Requirement:
Lines with the word "goes" in them must be copied from the records below.

Provided data:
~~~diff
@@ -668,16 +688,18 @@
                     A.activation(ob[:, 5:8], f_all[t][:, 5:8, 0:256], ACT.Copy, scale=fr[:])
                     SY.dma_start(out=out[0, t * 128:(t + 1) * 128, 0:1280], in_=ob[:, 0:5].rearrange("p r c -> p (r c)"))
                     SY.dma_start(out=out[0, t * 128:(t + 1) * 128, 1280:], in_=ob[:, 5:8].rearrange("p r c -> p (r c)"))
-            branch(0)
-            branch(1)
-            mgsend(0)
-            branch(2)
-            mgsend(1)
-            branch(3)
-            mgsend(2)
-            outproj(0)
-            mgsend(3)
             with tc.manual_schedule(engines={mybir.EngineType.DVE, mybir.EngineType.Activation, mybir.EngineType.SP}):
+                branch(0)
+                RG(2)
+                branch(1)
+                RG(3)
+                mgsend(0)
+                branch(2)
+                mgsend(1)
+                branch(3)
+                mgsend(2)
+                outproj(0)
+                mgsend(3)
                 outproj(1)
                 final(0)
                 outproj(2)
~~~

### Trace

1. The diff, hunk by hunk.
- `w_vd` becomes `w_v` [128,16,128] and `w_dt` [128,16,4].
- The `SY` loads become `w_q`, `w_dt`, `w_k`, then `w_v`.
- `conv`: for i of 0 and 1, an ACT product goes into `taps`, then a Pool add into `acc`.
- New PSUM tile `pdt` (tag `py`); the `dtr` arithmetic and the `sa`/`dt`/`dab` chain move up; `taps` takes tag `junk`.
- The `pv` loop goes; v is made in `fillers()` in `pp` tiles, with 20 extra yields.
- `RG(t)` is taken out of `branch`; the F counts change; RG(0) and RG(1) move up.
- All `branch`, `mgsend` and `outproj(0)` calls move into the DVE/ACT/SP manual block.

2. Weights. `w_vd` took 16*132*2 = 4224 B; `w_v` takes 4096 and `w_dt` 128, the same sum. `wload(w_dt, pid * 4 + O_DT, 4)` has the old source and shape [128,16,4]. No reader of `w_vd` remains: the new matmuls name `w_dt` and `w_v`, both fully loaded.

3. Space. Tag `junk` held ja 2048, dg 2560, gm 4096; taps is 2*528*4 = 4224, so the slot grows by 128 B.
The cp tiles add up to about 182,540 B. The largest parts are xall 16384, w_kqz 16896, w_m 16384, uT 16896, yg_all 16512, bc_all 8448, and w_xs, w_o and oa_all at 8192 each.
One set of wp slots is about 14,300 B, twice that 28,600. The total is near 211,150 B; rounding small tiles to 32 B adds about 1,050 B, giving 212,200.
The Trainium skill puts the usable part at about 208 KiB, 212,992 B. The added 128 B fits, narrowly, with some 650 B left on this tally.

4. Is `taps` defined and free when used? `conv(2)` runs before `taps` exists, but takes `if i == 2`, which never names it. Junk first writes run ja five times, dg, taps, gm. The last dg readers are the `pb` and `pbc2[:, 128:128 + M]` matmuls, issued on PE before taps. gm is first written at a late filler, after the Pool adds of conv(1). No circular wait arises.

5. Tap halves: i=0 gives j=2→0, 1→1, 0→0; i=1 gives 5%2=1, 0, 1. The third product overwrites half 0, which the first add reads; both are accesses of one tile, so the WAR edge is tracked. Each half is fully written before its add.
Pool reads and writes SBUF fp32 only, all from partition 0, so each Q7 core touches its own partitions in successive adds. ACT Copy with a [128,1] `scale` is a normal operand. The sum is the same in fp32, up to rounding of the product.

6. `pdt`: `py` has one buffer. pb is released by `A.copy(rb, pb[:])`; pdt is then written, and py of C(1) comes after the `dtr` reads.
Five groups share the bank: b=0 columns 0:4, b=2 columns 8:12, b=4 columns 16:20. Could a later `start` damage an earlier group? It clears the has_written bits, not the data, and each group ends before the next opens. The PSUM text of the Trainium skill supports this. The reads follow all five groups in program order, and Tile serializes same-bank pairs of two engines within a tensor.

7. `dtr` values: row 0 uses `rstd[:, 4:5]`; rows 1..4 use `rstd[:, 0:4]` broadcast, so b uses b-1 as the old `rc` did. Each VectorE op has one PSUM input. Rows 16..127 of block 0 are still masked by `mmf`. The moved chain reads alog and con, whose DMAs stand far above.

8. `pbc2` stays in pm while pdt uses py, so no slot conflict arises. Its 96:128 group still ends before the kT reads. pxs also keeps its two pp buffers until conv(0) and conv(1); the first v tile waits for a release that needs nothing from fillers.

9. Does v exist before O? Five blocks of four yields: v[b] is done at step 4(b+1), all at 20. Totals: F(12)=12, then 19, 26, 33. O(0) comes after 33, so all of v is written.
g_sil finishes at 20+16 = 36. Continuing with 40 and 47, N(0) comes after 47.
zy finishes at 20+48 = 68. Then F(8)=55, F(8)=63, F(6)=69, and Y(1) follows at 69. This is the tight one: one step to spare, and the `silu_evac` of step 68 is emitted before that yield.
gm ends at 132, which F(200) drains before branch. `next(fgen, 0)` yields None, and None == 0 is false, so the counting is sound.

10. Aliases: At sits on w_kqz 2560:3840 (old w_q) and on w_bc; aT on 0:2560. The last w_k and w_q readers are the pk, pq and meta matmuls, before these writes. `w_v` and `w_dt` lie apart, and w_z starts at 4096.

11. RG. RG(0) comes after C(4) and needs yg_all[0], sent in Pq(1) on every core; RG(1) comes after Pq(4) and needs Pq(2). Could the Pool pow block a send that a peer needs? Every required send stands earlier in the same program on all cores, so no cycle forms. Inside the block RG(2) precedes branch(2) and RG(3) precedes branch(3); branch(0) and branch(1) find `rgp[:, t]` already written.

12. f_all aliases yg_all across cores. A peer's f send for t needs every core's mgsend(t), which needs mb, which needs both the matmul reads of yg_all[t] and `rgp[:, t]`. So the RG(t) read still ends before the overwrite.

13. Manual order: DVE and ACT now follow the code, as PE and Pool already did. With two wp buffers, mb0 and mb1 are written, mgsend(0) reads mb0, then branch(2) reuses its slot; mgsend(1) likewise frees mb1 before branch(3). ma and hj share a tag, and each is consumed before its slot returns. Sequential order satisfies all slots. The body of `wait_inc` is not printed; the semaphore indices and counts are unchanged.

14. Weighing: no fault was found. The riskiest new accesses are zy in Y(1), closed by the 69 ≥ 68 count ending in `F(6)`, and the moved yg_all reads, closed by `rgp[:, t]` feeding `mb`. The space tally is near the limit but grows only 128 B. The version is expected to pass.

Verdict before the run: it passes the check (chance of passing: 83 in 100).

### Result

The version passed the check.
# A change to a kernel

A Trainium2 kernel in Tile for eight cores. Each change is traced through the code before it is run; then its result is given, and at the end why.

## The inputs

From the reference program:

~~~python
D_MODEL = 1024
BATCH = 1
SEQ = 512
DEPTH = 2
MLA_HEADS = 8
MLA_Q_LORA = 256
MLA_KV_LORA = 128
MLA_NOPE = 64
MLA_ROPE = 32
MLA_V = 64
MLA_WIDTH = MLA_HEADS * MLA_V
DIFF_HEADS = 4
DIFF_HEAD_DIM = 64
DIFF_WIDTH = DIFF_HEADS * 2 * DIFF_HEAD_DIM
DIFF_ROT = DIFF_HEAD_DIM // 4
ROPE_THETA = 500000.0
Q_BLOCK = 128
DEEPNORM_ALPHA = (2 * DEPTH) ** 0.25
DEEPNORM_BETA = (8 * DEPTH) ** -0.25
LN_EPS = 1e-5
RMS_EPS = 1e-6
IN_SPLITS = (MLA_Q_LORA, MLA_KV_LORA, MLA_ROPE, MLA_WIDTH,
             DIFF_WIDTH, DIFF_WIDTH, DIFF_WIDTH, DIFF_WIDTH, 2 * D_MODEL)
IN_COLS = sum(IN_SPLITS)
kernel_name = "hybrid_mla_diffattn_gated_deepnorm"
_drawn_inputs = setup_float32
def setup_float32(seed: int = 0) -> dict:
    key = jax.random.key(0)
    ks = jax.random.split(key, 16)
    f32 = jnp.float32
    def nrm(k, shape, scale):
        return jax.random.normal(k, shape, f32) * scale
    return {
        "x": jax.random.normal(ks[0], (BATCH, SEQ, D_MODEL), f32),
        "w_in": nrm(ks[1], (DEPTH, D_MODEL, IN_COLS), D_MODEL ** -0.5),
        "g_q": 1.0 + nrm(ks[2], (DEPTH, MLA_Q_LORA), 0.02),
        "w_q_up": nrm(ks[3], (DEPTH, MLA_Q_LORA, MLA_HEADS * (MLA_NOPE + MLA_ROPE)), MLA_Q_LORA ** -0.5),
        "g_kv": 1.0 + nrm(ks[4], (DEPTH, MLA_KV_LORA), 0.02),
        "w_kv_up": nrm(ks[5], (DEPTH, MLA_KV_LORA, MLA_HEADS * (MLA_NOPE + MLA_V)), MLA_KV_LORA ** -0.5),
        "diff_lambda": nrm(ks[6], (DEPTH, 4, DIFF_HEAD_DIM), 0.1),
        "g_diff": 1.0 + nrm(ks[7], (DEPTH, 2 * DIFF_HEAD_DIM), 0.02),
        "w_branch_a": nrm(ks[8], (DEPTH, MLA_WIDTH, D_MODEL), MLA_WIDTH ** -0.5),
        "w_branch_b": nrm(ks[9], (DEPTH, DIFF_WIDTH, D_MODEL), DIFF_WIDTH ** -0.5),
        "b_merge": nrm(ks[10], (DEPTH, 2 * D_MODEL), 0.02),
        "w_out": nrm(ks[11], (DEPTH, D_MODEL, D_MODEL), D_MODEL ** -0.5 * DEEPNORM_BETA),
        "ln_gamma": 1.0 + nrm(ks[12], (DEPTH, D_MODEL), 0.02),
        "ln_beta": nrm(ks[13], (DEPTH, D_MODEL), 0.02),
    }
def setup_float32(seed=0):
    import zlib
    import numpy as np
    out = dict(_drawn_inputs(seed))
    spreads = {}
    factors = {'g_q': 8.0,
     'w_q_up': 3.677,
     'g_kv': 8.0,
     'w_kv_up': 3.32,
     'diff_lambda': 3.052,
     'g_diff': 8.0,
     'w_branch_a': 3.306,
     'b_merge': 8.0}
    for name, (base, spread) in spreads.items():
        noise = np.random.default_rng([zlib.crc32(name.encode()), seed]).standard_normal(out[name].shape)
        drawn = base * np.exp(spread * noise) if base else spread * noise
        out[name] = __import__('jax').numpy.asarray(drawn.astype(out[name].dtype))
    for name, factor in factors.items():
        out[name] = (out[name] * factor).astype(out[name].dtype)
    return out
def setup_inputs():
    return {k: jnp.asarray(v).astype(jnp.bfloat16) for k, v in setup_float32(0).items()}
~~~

Worked solution:
- `conv`: for i of 0 and 1, an ACT product goes into `taps`, then a Pool add into `acc`.
- The `pv` loop goes; v is made in `fillers()` in `pp` tiles, with 20 extra yields.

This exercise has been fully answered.